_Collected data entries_
◇ ◇ ◇ ◇ ◇
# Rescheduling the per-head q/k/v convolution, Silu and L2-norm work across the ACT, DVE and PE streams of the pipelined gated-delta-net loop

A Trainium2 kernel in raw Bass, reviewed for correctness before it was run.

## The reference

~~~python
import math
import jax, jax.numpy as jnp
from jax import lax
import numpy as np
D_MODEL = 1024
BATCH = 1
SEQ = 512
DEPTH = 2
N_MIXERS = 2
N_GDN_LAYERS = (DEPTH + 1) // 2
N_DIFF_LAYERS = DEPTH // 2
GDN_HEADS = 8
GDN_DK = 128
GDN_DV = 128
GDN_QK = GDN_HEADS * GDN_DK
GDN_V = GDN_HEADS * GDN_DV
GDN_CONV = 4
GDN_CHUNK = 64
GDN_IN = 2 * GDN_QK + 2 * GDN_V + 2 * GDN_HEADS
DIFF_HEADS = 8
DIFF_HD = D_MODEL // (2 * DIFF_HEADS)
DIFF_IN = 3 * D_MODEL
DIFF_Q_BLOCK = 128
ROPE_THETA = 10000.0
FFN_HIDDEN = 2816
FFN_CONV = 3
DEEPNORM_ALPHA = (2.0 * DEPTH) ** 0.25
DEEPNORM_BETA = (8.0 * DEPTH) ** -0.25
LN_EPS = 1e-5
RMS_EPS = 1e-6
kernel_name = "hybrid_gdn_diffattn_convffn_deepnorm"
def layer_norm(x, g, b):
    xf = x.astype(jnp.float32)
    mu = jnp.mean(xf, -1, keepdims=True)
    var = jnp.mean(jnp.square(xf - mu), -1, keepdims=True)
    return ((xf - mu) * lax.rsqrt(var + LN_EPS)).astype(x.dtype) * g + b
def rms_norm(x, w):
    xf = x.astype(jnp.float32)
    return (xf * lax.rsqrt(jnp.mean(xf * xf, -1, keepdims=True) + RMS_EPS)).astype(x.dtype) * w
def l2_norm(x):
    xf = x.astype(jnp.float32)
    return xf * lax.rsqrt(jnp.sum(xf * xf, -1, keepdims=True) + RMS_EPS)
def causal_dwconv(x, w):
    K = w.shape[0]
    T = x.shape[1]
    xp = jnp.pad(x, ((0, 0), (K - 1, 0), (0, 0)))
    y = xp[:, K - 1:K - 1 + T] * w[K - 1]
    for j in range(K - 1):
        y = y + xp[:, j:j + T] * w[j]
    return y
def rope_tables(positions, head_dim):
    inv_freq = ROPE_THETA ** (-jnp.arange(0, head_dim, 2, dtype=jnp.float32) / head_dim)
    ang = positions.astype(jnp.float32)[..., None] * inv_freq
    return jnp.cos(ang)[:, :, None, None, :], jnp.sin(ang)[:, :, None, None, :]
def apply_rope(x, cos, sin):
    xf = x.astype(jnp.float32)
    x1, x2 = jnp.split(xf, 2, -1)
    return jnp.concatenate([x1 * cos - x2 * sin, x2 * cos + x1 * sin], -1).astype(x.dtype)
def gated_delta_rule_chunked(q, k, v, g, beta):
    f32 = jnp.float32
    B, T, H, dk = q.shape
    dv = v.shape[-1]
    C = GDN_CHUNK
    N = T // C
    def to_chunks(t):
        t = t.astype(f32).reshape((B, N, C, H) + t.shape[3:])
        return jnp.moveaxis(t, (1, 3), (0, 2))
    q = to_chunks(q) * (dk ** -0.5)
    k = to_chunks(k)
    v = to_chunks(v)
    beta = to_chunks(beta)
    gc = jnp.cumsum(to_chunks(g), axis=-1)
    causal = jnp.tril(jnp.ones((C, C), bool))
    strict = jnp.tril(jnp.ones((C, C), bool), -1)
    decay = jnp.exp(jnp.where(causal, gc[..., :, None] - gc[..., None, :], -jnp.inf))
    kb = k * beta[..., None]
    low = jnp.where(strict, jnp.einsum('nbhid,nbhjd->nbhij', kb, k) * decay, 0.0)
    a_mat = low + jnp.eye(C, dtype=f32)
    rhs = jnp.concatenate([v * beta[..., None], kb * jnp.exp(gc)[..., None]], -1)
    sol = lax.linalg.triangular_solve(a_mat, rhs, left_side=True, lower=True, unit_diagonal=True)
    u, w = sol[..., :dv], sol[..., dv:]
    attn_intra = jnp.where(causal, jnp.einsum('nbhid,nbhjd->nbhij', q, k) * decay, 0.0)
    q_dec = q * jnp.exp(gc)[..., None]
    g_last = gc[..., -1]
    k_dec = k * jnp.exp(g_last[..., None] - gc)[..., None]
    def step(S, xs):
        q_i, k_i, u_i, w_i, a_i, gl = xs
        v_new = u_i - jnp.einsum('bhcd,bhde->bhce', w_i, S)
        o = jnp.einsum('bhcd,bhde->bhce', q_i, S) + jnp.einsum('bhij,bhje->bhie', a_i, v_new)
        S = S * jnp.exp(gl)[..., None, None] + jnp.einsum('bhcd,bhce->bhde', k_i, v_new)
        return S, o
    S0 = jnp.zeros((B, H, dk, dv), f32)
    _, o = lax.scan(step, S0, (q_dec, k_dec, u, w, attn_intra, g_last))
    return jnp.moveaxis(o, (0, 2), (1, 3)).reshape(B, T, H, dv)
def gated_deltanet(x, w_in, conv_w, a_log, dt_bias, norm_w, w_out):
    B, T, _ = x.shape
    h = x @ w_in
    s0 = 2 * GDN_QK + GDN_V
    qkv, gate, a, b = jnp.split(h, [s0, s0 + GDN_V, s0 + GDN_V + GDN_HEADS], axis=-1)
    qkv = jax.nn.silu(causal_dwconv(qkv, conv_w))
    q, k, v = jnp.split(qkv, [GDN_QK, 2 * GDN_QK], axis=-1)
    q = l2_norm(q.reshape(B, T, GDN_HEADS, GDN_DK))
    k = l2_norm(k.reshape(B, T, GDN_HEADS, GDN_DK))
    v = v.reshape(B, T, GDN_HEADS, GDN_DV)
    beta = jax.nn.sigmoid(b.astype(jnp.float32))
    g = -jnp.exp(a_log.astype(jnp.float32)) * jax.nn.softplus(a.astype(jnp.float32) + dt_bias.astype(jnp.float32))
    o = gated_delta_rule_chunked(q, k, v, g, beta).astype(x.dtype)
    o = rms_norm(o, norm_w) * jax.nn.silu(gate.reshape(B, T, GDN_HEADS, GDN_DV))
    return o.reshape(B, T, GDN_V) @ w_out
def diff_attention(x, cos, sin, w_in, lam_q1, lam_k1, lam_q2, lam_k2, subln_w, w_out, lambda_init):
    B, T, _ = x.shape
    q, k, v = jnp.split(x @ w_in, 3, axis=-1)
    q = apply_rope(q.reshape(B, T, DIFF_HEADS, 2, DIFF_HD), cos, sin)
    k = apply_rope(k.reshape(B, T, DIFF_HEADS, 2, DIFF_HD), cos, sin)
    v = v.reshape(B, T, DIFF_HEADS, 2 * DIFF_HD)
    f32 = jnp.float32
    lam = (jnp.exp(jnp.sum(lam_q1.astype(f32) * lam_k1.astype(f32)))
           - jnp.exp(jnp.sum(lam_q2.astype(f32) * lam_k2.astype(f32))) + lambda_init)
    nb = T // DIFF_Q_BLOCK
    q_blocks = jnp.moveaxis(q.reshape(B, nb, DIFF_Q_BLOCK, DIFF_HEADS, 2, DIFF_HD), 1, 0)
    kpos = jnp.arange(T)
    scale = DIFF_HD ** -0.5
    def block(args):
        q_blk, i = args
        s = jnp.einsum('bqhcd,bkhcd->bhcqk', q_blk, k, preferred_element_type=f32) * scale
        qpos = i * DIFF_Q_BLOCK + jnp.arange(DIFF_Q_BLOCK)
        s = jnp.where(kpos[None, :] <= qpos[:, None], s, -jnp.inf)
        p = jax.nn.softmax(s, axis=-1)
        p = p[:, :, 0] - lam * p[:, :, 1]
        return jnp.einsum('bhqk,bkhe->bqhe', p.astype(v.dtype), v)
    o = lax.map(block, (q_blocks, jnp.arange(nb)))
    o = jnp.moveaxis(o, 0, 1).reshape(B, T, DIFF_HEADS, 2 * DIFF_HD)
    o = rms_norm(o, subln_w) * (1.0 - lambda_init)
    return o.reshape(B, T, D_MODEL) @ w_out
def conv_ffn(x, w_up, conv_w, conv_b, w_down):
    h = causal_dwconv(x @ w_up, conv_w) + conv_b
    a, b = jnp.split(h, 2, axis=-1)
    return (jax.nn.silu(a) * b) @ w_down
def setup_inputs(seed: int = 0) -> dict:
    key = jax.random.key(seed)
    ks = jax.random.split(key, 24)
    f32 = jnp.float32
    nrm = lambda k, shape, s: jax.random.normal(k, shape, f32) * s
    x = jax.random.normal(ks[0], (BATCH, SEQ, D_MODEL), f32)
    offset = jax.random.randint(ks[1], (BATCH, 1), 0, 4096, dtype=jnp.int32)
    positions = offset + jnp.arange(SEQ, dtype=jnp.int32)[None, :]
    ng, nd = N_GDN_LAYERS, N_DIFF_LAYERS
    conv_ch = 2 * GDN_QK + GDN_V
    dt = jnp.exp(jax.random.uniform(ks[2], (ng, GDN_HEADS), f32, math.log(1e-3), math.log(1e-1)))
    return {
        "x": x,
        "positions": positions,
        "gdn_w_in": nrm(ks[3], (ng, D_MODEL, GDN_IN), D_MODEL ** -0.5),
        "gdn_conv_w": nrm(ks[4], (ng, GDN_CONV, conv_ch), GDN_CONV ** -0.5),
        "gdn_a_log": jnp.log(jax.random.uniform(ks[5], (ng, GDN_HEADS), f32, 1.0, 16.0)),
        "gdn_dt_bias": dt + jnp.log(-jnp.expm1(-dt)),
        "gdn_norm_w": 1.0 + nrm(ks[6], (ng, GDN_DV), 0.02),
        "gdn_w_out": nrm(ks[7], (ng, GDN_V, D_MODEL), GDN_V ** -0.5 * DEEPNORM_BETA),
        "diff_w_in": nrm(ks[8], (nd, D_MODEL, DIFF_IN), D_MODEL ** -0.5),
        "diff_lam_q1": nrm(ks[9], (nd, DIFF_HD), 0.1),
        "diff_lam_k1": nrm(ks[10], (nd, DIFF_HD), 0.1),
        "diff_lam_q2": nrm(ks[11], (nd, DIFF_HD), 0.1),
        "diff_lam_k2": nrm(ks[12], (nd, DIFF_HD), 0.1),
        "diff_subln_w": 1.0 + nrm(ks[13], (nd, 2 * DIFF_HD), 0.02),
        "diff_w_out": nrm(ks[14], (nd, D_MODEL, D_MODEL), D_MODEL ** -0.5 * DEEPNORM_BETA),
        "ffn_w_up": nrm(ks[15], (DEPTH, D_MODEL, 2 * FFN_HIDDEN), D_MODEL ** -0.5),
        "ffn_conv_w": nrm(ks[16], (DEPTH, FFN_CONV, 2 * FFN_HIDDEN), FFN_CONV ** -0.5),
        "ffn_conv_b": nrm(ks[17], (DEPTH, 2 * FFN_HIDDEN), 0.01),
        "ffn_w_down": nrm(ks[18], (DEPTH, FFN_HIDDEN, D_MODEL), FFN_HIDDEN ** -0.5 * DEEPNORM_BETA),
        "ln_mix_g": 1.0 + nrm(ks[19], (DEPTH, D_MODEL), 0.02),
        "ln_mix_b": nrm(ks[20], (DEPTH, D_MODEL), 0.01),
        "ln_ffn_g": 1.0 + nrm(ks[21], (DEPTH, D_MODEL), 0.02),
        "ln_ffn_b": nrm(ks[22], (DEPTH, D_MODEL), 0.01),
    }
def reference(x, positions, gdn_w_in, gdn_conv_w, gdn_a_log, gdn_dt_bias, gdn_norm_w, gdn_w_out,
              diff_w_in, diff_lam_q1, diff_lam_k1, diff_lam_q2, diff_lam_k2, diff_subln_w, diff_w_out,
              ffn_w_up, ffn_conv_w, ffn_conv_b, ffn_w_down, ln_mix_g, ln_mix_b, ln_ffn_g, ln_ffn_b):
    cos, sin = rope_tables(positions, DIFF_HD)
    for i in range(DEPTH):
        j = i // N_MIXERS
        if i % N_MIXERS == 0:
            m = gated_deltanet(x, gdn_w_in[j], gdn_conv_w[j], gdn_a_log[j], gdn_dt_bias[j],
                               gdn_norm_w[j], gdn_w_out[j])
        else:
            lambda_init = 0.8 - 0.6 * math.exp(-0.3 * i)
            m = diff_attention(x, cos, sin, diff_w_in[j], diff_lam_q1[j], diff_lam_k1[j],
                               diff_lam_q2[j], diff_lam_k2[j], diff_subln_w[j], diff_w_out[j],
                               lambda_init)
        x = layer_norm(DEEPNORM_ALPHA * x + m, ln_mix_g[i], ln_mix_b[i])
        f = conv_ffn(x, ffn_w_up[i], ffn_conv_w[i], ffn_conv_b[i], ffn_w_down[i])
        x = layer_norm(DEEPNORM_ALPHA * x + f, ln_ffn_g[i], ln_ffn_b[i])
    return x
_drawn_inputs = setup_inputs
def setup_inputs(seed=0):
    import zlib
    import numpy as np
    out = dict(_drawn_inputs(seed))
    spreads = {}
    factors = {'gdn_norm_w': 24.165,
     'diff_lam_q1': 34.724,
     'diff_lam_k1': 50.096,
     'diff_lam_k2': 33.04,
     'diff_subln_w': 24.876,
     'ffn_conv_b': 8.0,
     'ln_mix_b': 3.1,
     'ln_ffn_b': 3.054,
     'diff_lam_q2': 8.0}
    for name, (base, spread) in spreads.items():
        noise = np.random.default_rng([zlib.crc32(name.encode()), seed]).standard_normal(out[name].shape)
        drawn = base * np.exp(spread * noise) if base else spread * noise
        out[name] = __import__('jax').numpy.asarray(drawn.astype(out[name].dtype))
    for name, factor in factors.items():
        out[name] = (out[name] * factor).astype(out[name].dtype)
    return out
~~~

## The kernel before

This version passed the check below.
◇ ◇ ◇ ◇ ◇
_Exercise details_
Nothing should appear in the answer except the lines above from the line with "T = x.shape[1]" through the line with "dv = v.shape[-1]", both included, written out exactly.

_Finished exercise_
    T = x.shape[1]
    xp = jnp.pad(x, ((0, 0), (K - 1, 0), (0, 0)))
    y = xp[:, K - 1:K - 1 + T] * w[K - 1]
    for j in range(K - 1):
        y = y + xp[:, j:j + T] * w[j]
    return y
def rope_tables(positions, head_dim):
    inv_freq = ROPE_THETA ** (-jnp.arange(0, head_dim, 2, dtype=jnp.float32) / head_dim)
    ang = positions.astype(jnp.float32)[..., None] * inv_freq
    return jnp.cos(ang)[:, :, None, None, :], jnp.sin(ang)[:, :, None, None, :]
def apply_rope(x, cos, sin):
    xf = x.astype(jnp.float32)
    x1, x2 = jnp.split(xf, 2, -1)
    return jnp.concatenate([x1 * cos - x2 * sin, x2 * cos + x1 * sin], -1).astype(x.dtype)
def gated_delta_rule_chunked(q, k, v, g, beta):
    f32 = jnp.float32
    B, T, H, dk = q.shape
    dv = v.shape[-1]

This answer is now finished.